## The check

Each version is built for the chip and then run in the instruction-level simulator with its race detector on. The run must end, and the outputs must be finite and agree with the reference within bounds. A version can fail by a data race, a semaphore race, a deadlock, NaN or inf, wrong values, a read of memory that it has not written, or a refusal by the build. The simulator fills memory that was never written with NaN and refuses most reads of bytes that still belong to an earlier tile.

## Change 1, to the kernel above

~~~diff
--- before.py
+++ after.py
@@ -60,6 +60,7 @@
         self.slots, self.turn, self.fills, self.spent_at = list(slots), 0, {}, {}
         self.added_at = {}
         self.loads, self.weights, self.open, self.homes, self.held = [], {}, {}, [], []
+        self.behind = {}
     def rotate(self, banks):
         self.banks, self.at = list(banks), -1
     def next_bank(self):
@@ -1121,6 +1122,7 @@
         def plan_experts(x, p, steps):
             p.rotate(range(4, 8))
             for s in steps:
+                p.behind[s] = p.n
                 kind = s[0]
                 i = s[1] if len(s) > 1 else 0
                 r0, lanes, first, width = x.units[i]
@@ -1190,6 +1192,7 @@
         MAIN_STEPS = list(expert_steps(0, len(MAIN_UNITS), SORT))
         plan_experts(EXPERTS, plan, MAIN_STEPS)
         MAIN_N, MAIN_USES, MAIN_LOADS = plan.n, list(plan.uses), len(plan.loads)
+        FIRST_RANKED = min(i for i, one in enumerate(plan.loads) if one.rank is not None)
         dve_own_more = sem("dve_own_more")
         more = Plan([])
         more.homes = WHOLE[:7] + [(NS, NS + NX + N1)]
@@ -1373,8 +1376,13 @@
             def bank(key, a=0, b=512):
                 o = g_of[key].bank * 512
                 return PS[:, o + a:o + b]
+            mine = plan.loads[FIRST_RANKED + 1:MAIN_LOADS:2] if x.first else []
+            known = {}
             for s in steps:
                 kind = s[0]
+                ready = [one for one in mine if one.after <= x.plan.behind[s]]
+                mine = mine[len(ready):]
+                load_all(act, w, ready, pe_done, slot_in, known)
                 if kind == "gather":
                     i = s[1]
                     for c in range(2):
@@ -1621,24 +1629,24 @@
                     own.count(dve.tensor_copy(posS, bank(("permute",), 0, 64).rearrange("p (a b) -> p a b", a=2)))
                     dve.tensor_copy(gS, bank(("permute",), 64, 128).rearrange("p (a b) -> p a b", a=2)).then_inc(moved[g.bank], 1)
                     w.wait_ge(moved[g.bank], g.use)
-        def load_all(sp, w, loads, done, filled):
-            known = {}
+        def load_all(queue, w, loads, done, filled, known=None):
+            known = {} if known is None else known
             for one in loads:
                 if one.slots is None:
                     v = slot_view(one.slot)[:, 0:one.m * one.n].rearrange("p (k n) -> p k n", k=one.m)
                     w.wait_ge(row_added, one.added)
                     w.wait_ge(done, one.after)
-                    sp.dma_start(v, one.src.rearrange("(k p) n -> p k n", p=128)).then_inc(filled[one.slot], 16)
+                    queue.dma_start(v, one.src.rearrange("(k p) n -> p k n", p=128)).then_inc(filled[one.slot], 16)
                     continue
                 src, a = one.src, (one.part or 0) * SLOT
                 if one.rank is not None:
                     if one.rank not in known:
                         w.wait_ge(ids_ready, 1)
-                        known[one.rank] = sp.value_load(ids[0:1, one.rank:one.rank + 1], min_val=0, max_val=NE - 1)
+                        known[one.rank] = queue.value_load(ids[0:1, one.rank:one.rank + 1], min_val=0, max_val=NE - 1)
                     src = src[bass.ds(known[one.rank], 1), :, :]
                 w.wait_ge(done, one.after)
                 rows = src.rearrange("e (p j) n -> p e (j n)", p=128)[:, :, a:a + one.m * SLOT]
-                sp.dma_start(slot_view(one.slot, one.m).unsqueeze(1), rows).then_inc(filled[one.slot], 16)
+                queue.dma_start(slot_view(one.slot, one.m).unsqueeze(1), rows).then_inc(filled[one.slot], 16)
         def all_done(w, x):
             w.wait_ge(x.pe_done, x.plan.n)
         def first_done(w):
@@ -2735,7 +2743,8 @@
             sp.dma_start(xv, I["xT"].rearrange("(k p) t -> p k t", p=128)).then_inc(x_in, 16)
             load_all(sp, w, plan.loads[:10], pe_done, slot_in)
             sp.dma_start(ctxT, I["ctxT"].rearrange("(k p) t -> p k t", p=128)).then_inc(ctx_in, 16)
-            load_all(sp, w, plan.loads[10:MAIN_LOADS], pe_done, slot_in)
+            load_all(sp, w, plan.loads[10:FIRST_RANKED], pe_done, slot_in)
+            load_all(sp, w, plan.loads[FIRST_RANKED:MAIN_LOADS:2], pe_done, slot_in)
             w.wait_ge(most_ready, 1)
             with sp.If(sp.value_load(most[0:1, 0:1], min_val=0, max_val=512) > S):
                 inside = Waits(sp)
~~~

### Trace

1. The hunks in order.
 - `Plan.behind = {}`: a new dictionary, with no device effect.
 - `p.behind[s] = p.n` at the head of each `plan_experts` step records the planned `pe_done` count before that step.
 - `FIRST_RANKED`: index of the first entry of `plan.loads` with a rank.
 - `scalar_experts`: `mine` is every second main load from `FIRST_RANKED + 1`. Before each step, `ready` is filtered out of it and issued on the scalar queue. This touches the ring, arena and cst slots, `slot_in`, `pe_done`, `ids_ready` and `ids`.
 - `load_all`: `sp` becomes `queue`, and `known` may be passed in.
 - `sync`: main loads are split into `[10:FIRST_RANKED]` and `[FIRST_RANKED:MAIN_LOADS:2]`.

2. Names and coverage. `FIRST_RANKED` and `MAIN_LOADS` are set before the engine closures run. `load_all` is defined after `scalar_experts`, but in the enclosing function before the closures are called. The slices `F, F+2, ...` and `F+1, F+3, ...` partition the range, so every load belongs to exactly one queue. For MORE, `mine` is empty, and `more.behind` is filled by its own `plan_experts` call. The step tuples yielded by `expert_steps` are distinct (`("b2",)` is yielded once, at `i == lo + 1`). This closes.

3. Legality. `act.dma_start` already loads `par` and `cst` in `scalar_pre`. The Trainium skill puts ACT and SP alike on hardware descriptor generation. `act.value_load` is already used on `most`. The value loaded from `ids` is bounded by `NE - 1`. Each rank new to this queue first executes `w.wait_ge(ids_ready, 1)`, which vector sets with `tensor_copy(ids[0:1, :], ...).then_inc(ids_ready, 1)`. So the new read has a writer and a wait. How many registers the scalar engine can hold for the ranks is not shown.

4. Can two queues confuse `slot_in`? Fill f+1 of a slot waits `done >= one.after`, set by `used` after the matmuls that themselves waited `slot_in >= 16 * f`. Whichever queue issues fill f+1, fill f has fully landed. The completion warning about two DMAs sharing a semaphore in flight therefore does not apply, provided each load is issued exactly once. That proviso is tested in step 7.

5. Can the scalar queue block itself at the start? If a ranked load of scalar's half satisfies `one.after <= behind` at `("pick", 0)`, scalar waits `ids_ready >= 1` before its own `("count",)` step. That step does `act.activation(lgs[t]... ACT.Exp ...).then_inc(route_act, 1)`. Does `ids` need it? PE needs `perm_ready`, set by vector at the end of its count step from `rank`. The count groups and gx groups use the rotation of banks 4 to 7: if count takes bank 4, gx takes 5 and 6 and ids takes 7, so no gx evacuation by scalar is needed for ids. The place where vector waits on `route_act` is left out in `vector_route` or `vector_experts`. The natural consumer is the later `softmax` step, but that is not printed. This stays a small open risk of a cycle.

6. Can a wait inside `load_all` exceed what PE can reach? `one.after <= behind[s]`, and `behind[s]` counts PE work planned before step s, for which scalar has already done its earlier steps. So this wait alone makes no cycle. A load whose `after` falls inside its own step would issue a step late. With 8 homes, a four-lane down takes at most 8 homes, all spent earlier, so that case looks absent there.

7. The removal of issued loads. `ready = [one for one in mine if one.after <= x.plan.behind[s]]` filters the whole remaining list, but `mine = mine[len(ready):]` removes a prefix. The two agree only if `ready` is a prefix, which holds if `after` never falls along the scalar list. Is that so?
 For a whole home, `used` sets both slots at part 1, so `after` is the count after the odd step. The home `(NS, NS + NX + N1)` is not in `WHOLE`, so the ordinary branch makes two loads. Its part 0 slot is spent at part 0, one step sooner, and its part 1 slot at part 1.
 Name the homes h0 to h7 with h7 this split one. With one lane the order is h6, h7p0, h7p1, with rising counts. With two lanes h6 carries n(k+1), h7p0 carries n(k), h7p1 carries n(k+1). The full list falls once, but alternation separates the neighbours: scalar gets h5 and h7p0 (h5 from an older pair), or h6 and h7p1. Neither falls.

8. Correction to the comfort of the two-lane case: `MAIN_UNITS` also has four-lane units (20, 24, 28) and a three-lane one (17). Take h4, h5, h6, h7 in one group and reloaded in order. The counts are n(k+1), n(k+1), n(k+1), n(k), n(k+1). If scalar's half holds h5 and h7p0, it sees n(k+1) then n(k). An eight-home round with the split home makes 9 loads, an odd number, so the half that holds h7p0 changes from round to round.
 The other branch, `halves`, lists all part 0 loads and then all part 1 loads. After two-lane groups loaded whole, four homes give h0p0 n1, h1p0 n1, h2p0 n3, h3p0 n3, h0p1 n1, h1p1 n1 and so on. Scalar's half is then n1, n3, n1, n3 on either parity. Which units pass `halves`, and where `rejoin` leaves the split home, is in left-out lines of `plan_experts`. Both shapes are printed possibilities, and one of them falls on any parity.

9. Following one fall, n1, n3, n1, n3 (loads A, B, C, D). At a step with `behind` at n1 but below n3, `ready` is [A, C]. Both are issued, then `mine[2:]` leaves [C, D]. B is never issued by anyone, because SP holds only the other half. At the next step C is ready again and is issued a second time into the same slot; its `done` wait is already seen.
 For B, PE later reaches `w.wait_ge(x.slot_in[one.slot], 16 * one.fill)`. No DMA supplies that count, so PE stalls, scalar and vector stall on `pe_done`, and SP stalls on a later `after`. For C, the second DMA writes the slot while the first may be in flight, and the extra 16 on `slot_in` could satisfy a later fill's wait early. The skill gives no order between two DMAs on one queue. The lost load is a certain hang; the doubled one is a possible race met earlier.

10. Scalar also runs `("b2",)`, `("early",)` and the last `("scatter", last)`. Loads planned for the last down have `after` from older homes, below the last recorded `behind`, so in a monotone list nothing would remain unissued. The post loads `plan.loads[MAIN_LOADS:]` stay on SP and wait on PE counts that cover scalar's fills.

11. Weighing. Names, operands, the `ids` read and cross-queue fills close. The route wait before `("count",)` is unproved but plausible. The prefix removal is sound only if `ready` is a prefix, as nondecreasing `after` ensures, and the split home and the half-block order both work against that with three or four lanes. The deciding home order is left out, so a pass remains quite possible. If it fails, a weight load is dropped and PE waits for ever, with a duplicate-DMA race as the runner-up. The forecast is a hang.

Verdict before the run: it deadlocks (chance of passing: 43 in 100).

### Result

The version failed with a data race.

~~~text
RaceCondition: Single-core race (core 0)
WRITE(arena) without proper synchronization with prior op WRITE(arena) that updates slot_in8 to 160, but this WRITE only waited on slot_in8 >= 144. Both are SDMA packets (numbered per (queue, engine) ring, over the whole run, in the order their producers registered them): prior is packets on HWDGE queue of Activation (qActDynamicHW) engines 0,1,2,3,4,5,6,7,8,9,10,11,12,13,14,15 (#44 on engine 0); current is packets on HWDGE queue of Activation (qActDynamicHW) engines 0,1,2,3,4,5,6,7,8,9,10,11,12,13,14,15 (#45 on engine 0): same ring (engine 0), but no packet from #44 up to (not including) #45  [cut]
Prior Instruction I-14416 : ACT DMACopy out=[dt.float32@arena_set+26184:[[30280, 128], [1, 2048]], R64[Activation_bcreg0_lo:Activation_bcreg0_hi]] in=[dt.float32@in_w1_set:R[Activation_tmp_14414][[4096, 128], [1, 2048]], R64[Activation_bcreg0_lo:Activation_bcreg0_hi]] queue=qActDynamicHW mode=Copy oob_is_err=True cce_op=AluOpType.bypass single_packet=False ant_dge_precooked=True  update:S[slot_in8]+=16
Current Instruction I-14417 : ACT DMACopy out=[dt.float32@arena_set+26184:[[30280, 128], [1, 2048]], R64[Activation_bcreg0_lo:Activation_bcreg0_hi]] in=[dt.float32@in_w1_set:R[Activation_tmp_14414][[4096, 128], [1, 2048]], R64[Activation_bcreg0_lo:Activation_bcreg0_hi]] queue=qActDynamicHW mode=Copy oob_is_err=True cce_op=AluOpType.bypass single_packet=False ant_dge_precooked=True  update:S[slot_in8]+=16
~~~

##############################

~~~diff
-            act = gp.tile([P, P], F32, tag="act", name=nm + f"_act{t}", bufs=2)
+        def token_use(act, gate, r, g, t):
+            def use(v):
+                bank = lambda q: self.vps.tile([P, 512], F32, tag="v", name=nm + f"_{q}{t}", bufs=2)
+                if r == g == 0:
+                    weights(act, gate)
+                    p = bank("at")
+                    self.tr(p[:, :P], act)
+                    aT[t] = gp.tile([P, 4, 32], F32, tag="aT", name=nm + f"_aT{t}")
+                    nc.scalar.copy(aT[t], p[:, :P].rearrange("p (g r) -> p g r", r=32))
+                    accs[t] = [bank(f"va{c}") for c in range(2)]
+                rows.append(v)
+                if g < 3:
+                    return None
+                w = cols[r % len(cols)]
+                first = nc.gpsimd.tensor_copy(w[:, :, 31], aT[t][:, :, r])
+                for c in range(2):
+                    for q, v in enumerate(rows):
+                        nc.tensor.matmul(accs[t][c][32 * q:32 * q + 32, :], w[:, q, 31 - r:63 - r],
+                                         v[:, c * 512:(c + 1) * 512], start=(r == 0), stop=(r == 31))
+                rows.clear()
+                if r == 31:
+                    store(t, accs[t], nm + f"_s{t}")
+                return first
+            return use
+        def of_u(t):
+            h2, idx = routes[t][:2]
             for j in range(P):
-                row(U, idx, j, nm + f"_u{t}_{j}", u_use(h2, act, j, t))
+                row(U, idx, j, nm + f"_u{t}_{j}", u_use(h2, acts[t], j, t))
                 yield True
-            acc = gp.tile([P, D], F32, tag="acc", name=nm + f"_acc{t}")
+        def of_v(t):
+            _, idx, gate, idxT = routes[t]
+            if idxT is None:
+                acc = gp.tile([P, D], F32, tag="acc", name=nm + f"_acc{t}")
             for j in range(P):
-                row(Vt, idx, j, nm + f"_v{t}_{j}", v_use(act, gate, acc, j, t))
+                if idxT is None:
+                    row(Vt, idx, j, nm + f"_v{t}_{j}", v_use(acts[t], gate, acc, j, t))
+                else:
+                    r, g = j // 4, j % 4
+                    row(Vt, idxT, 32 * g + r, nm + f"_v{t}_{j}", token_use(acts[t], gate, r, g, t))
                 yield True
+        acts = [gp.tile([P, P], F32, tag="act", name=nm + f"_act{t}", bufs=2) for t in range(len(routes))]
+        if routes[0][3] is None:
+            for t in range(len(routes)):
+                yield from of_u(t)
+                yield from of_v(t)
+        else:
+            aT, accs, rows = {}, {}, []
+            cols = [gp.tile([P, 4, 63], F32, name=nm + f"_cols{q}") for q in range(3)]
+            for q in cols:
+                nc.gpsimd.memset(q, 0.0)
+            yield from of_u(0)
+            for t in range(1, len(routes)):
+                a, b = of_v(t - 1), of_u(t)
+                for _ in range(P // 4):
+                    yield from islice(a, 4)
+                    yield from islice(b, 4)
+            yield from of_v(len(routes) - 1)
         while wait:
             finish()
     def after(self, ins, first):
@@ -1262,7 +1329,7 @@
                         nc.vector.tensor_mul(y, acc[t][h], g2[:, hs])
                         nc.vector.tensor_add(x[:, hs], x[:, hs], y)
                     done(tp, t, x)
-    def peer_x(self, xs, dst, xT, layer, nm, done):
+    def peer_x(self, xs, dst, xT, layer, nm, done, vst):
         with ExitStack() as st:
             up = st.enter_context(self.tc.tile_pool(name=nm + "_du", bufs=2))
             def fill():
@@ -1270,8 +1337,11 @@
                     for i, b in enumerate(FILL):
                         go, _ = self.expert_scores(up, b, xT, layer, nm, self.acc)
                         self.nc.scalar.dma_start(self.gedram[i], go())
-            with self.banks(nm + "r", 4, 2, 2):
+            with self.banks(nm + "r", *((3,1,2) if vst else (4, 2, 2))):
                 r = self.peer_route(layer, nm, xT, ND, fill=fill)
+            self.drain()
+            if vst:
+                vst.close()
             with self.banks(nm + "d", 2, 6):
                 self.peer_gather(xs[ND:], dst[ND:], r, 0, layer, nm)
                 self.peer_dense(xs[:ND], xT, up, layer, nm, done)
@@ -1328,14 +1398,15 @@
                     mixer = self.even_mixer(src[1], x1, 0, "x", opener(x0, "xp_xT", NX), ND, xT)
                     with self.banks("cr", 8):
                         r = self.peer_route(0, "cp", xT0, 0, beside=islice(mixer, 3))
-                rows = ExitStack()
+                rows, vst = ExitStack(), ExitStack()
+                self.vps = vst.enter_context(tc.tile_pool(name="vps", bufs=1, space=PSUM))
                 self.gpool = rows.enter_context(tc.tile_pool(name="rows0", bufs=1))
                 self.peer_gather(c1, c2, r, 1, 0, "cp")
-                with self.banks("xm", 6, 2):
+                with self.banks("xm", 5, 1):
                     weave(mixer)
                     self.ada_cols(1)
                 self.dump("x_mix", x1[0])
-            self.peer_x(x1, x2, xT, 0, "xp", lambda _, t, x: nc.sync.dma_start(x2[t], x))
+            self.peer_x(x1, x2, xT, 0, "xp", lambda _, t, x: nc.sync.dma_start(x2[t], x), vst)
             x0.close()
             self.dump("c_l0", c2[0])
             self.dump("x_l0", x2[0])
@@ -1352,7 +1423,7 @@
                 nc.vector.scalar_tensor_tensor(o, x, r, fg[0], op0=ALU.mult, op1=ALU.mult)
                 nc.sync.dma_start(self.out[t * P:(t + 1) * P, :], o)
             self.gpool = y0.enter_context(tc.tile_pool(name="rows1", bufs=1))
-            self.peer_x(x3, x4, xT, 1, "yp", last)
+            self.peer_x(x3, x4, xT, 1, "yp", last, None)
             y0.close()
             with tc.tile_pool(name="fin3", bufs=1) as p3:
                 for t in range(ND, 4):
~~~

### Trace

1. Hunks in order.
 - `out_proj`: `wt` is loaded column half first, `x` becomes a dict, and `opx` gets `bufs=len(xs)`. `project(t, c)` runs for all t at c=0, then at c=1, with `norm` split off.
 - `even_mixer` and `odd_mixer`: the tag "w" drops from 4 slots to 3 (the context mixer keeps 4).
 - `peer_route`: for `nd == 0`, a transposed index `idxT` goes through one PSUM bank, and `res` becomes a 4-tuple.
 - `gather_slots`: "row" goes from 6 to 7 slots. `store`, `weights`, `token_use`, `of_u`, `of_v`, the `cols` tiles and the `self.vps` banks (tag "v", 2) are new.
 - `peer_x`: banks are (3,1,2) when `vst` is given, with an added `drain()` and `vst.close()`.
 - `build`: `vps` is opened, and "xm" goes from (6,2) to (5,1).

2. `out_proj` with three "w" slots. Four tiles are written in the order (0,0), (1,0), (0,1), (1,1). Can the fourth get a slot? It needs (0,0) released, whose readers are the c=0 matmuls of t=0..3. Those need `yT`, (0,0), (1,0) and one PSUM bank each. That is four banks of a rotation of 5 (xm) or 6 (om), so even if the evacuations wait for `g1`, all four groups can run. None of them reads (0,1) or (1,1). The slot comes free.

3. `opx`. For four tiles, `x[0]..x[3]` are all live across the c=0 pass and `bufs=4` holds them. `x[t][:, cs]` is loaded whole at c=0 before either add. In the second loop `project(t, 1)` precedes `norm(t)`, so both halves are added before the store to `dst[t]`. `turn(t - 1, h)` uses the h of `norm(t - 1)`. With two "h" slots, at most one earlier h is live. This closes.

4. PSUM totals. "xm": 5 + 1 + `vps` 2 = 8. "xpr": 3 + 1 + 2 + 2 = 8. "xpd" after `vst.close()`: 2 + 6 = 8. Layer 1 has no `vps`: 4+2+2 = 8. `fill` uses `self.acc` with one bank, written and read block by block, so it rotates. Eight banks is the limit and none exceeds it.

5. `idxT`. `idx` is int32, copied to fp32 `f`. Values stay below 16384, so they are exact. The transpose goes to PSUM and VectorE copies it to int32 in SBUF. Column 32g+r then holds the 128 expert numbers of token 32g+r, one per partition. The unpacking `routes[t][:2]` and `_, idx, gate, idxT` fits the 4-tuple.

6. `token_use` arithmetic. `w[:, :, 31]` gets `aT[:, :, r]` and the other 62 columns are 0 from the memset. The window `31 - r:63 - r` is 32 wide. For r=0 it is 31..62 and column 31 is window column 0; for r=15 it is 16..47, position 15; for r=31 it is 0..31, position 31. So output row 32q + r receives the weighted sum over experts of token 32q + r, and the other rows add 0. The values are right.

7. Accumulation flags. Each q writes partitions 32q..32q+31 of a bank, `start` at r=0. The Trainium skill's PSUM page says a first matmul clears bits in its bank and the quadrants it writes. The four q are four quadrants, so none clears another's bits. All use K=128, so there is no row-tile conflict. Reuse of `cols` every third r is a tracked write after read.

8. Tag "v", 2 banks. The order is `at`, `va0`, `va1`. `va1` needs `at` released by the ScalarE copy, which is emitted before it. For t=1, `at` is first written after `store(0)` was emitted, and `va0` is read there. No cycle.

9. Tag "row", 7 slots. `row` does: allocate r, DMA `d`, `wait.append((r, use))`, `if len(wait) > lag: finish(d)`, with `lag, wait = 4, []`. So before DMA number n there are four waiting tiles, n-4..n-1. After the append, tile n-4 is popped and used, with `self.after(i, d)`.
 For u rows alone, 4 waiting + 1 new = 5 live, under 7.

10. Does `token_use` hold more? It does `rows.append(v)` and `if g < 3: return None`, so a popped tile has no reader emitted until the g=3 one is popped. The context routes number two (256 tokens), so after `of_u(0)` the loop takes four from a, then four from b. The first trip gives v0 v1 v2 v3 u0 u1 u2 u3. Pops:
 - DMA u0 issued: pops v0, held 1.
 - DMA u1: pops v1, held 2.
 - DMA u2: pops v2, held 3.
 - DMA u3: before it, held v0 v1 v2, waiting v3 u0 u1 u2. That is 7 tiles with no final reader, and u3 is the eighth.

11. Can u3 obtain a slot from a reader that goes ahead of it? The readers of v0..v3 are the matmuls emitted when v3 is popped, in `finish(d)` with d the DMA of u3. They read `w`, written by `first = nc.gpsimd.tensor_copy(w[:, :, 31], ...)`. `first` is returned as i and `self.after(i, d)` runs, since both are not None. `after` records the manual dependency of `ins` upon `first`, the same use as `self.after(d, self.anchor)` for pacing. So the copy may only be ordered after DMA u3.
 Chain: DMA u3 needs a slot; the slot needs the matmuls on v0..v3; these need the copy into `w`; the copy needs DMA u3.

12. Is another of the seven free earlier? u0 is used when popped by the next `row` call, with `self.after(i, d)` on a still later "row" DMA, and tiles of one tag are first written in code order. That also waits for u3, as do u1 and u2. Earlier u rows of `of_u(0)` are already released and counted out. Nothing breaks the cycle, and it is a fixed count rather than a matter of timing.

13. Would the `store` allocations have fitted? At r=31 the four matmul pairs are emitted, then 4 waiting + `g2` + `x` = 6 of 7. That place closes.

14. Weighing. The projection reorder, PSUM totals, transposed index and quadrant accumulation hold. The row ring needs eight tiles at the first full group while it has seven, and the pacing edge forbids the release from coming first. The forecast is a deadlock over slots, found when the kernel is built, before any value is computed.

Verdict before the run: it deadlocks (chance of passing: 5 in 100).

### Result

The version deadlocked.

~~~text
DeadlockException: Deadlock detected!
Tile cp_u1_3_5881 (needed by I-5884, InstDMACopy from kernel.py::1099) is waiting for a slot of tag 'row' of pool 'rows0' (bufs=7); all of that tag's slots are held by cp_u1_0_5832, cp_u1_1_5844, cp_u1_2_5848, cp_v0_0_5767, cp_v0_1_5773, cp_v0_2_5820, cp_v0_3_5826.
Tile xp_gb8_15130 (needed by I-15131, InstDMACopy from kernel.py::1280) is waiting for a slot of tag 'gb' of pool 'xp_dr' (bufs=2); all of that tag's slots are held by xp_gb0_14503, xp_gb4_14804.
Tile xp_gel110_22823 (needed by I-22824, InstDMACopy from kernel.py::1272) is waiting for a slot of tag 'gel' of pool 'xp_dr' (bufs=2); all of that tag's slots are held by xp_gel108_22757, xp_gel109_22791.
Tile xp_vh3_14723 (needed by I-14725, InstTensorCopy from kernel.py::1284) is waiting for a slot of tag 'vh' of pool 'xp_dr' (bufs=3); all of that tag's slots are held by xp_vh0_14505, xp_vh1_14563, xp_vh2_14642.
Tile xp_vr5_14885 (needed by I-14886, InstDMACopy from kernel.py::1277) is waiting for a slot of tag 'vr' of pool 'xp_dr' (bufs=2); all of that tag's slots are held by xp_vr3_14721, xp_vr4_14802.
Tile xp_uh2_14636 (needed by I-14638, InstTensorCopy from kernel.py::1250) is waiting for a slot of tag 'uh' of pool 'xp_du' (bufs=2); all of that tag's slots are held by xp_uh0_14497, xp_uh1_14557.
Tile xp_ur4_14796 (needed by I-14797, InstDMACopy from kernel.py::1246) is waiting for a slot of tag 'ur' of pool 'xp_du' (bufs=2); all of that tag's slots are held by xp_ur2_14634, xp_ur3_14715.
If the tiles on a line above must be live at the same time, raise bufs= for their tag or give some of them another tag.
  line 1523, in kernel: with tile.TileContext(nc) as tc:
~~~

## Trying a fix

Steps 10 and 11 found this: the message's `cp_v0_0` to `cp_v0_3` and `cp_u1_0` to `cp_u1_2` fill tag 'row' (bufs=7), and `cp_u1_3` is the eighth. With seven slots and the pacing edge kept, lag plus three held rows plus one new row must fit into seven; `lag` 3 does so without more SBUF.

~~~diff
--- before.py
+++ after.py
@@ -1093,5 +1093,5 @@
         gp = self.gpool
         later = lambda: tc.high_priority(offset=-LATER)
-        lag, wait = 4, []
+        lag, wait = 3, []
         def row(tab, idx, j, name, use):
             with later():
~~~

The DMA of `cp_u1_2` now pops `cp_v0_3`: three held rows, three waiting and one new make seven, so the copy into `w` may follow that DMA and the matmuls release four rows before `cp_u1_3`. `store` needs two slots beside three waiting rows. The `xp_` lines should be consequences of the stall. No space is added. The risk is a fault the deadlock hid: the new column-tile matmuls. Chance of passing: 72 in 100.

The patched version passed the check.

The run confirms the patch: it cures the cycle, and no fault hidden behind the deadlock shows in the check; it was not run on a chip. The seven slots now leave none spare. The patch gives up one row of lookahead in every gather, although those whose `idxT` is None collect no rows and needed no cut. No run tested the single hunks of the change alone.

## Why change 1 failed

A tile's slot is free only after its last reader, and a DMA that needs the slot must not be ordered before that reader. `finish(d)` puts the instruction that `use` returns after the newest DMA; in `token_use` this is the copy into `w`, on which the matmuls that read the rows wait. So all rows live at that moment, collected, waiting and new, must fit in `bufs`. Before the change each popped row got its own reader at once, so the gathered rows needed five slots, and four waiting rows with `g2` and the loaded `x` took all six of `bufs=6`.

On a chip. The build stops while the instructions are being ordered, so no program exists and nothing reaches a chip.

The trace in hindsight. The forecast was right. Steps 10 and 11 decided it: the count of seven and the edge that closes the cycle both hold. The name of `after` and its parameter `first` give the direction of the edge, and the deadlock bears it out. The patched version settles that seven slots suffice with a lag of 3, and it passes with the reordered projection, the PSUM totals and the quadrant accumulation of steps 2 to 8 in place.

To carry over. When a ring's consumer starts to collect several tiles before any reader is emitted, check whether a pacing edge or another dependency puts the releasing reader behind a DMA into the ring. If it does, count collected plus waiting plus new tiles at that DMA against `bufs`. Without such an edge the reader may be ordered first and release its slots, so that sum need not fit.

##############################

Try it:
With "InstTensorCopy" as the word to match, copy each line of the records that has it.

Answer area:
Tile xp_vh3_14723 (needed by I-14725, InstTensorCopy from kernel.py::1284) is waiting for a slot of tag 'vh' of pool 'xp_dr' (bufs=3); all of that tag's slots are held by xp_vh0_14505, xp_vh1_14563, xp_vh2_14642.
Tile xp_uh2_14636 (needed by I-14638, InstTensorCopy from kernel.py::1250) is waiting for a slot of tag 'uh' of pool 'xp_du' (bufs=2); all of that tag's slots are held by xp_uh0_14497, xp_uh1_14557.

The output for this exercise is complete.